▸ Work required
An exact reprint of the whole listing is what the answer must contain.

□ □ □ □ □ □ □

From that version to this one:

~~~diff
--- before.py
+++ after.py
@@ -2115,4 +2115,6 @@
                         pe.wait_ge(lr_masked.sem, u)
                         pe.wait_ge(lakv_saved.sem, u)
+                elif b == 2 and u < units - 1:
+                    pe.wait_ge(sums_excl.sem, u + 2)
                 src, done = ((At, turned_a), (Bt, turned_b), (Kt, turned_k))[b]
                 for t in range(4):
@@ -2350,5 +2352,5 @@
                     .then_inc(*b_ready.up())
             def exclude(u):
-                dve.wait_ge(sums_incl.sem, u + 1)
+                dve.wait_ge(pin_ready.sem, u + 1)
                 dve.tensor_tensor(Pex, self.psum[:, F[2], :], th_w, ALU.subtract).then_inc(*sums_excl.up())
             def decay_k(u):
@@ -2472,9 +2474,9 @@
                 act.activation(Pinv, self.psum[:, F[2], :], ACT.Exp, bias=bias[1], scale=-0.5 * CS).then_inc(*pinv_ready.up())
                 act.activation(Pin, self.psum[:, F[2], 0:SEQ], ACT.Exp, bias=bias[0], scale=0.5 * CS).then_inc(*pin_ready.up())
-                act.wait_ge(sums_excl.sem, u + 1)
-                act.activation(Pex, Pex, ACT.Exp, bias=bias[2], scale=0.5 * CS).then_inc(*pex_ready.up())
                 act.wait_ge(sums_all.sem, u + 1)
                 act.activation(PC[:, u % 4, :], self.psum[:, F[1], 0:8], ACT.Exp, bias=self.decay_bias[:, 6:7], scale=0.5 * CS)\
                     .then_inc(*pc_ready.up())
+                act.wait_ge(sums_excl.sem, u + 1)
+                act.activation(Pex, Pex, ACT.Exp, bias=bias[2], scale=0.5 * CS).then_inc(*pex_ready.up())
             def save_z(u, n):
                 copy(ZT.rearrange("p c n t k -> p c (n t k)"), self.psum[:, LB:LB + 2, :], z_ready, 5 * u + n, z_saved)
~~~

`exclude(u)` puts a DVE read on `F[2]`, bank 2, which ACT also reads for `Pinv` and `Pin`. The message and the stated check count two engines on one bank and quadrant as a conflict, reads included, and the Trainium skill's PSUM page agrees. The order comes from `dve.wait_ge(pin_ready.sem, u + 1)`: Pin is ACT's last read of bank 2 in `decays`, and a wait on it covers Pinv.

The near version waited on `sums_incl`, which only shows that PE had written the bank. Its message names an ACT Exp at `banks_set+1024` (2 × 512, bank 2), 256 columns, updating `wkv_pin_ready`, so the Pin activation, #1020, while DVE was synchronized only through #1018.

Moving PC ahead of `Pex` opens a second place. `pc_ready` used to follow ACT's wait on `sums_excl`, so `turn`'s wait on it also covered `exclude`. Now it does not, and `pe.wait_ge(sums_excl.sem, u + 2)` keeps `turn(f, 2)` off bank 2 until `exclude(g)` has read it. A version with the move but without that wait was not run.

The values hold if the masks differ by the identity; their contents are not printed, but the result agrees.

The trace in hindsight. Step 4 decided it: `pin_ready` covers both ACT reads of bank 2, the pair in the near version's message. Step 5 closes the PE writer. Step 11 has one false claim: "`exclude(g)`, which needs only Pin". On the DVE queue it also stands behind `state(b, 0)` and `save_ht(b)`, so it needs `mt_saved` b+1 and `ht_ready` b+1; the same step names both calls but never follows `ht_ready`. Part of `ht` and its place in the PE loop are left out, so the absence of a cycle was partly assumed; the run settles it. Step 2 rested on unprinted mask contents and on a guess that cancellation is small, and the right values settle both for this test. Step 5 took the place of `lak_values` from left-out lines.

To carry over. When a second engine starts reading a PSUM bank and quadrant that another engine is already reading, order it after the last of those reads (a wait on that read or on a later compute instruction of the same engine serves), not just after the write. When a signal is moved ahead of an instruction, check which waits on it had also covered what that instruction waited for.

□ □ □ □ □ □ □

▸ Answer to this task
From that version to this one:

~~~diff
--- before.py
+++ after.py
@@ -2115,4 +2115,6 @@
                         pe.wait_ge(lr_masked.sem, u)
                         pe.wait_ge(lakv_saved.sem, u)
+                elif b == 2 and u < units - 1:
+                    pe.wait_ge(sums_excl.sem, u + 2)
                 src, done = ((At, turned_a), (Bt, turned_b), (Kt, turned_k))[b]
                 for t in range(4):
@@ -2350,5 +2352,5 @@
                     .then_inc(*b_ready.up())
             def exclude(u):
-                dve.wait_ge(sums_incl.sem, u + 1)
+                dve.wait_ge(pin_ready.sem, u + 1)
                 dve.tensor_tensor(Pex, self.psum[:, F[2], :], th_w, ALU.subtract).then_inc(*sums_excl.up())
             def decay_k(u):
@@ -2472,9 +2474,9 @@
                 act.activation(Pinv, self.psum[:, F[2], :], ACT.Exp, bias=bias[1], scale=-0.5 * CS).then_inc(*pinv_ready.up())
                 act.activation(Pin, self.psum[:, F[2], 0:SEQ], ACT.Exp, bias=bias[0], scale=0.5 * CS).then_inc(*pin_ready.up())
-                act.wait_ge(sums_excl.sem, u + 1)
-                act.activation(Pex, Pex, ACT.Exp, bias=bias[2], scale=0.5 * CS).then_inc(*pex_ready.up())
                 act.wait_ge(sums_all.sem, u + 1)
                 act.activation(PC[:, u % 4, :], self.psum[:, F[1], 0:8], ACT.Exp, bias=self.decay_bias[:, 6:7], scale=0.5 * CS)\
                     .then_inc(*pc_ready.up())
+                act.wait_ge(sums_excl.sem, u + 1)
+                act.activation(Pex, Pex, ACT.Exp, bias=bias[2], scale=0.5 * CS).then_inc(*pex_ready.up())
             def save_z(u, n):
                 copy(ZT.rearrange("p c n t k -> p c (n t k)"), self.psum[:, LB:LB + 2, :], z_ready, 5 * u + n, z_saved)
~~~

`exclude(u)` puts a DVE read on `F[2]`, bank 2, which ACT also reads for `Pinv` and `Pin`. The message and the stated check count two engines on one bank and quadrant as a conflict, reads included, and the Trainium skill's PSUM page agrees. The order comes from `dve.wait_ge(pin_ready.sem, u + 1)`: Pin is ACT's last read of bank 2 in `decays`, and a wait on it covers Pinv.

The near version waited on `sums_incl`, which only shows that PE had written the bank. Its message names an ACT Exp at `banks_set+1024` (2 × 512, bank 2), 256 columns, updating `wkv_pin_ready`, so the Pin activation, #1020, while DVE was synchronized only through #1018.

Moving PC ahead of `Pex` opens a second place. `pc_ready` used to follow ACT's wait on `sums_excl`, so `turn`'s wait on it also covered `exclude`. Now it does not, and `pe.wait_ge(sums_excl.sem, u + 2)` keeps `turn(f, 2)` off bank 2 until `exclude(g)` has read it. A version with the move but without that wait was not run.

The values hold if the masks differ by the identity; their contents are not printed, but the result agrees.

The trace in hindsight. Step 4 decided it: `pin_ready` covers both ACT reads of bank 2, the pair in the near version's message. Step 5 closes the PE writer. Step 11 has one false claim: "`exclude(g)`, which needs only Pin". On the DVE queue it also stands behind `state(b, 0)` and `save_ht(b)`, so it needs `mt_saved` b+1 and `ht_ready` b+1; the same step names both calls but never follows `ht_ready`. Part of `ht` and its place in the PE loop are left out, so the absence of a cycle was partly assumed; the run settles it. Step 2 rested on unprinted mask contents and on a guess that cancellation is small, and the right values settle both for this test. Step 5 took the place of `lak_values` from left-out lines.

To carry over. When a second engine starts reading a PSUM bank and quadrant that another engine is already reading, order it after the last of those reads (a wait on that read or on a later compute instruction of the same engine serves), not just after the write. When a signal is moved ahead of an instruction, check which waits on it had also covered what that instruction waited for.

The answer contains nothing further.